··· PROVIDED DATA ···
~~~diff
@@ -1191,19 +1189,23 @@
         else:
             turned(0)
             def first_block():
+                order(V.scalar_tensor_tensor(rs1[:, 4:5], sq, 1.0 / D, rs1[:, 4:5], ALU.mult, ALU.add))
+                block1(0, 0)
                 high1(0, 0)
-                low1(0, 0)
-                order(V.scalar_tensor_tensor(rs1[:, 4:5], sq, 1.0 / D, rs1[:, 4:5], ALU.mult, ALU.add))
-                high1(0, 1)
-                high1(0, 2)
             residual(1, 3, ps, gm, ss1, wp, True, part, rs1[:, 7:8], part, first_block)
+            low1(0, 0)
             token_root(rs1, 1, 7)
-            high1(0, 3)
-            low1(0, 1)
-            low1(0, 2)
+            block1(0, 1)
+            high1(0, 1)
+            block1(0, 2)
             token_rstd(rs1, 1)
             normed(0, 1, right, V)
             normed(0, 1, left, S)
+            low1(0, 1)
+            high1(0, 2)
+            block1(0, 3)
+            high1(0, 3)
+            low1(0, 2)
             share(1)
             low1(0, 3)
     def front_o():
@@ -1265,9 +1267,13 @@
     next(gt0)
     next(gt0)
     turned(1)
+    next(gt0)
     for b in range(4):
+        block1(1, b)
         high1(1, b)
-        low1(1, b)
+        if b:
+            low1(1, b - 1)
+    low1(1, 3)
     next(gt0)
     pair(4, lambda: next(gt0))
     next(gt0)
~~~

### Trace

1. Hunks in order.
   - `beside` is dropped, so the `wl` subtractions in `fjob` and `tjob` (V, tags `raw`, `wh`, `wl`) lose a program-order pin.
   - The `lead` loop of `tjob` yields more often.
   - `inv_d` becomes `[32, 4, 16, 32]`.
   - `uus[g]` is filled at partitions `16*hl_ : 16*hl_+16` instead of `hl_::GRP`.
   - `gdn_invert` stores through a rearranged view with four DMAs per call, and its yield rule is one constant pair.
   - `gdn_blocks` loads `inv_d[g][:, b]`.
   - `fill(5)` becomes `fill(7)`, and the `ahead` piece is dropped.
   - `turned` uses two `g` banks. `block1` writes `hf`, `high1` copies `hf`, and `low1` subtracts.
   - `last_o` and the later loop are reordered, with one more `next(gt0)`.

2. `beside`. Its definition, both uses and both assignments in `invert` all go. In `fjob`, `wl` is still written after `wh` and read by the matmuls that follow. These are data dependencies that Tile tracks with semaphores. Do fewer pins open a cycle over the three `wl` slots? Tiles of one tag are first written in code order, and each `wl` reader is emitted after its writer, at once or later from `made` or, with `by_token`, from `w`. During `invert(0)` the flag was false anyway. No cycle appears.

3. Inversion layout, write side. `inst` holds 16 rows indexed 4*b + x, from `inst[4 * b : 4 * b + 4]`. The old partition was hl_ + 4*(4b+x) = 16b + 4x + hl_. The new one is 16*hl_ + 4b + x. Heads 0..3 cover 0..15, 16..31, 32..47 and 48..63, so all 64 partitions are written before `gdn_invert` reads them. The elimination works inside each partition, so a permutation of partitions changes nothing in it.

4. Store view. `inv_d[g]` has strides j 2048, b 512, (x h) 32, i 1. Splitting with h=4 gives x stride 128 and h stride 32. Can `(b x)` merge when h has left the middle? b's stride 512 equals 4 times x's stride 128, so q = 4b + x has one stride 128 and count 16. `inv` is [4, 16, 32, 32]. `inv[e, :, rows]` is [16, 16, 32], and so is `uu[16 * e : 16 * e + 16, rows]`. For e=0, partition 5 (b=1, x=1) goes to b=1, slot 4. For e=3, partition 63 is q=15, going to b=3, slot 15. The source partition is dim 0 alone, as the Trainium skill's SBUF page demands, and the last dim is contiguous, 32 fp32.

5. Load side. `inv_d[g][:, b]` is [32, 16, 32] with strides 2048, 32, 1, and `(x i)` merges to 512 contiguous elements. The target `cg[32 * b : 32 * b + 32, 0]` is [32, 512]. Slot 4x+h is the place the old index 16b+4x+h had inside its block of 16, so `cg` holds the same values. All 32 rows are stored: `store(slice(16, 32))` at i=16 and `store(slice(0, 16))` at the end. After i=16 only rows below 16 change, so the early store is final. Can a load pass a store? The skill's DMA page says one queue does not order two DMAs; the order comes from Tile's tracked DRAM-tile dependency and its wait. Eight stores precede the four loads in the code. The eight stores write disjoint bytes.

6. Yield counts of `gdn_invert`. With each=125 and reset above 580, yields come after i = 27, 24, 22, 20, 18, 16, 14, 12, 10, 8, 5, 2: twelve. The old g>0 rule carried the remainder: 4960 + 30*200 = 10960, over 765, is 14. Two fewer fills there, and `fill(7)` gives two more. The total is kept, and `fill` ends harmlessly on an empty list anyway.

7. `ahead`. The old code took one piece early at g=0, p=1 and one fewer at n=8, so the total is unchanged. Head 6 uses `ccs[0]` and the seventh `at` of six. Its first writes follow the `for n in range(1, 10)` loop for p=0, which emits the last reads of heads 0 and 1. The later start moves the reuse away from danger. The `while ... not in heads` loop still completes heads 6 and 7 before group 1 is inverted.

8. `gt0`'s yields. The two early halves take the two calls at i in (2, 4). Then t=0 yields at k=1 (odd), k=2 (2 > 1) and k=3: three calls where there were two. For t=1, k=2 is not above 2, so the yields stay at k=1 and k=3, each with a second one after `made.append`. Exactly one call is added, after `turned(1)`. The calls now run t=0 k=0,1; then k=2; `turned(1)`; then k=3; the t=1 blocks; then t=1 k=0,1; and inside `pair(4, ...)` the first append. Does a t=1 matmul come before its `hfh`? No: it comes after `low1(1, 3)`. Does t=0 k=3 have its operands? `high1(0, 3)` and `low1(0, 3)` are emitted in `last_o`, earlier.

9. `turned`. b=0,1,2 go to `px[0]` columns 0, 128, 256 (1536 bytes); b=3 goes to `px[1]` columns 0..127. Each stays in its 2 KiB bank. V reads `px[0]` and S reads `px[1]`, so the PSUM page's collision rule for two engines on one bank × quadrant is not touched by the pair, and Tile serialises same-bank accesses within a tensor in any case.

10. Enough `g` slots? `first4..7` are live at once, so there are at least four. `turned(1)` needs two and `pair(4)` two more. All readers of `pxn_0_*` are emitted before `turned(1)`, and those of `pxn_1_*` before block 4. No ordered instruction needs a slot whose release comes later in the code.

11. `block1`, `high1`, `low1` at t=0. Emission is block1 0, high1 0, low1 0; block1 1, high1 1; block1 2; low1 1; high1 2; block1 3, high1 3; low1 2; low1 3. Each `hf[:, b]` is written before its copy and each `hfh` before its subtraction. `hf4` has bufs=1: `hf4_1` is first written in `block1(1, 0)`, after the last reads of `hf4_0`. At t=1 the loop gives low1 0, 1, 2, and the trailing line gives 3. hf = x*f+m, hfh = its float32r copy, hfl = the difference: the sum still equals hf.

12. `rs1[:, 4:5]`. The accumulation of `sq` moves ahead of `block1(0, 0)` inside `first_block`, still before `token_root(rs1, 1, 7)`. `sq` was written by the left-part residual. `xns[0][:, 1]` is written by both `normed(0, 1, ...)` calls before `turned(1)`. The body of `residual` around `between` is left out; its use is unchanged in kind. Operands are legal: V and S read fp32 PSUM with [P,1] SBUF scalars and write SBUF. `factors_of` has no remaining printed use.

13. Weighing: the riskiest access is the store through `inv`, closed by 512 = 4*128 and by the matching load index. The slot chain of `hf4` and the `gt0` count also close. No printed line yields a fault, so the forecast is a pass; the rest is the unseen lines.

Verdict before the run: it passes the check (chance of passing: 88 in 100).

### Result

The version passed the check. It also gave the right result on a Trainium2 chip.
···
PROBLEM TO WORK ON - In the data, how many lines hold the word "writes"? State that number alone.

EXERCISE SOLUTION - 2